WHAT THE EXERCISE ASKS => The answer is a single number: the count of lines in the records below that contain the word "activation".

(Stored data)
────

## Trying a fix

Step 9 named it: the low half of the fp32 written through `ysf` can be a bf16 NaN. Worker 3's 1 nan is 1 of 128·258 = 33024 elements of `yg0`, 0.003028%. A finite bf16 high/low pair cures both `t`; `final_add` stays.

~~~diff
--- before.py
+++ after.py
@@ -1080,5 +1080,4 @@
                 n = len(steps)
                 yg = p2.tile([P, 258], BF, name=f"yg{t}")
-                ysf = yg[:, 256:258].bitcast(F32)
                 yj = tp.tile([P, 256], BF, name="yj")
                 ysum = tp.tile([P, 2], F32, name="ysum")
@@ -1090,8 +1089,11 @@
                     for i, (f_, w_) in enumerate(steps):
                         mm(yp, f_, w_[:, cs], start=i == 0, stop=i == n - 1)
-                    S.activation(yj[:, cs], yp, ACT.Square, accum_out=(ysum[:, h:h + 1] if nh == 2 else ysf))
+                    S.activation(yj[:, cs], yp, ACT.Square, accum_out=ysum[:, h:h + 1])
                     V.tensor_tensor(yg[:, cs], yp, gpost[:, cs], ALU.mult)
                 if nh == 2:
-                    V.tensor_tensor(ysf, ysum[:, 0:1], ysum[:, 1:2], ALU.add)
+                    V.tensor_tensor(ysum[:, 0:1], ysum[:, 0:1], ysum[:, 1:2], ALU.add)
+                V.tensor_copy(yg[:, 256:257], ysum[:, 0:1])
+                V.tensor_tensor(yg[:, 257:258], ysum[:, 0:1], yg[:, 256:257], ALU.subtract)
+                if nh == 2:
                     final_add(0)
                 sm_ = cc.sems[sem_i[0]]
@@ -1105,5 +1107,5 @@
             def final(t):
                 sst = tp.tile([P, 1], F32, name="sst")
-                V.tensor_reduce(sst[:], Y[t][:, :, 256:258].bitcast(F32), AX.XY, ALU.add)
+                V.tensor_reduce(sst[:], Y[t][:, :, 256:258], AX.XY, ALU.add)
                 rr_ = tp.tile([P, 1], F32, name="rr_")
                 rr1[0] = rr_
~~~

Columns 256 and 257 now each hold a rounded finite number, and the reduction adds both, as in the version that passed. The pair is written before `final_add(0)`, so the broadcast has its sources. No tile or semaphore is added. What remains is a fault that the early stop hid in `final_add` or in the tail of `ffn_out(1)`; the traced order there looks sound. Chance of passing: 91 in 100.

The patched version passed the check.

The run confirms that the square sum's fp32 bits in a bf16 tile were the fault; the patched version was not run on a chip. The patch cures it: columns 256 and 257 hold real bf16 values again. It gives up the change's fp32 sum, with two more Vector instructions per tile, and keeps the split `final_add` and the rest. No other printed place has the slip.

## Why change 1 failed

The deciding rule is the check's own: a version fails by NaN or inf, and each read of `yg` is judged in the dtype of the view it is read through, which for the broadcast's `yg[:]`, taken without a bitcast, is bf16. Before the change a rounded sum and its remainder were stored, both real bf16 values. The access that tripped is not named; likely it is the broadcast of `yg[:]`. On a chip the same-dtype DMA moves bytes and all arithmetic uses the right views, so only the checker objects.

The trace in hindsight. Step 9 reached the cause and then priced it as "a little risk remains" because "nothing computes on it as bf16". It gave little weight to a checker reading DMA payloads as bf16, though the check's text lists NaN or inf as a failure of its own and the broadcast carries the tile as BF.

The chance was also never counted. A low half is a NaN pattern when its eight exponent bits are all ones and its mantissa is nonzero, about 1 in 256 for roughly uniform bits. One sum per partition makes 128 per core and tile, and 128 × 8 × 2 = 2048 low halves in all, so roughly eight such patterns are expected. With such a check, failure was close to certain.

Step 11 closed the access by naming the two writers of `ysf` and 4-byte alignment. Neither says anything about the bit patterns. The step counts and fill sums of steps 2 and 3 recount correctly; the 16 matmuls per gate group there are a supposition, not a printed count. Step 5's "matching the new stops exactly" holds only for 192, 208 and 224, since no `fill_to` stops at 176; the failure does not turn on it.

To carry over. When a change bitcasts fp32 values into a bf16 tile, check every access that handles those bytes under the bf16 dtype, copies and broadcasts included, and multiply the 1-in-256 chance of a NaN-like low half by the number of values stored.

────

ANSWER SECTION => 2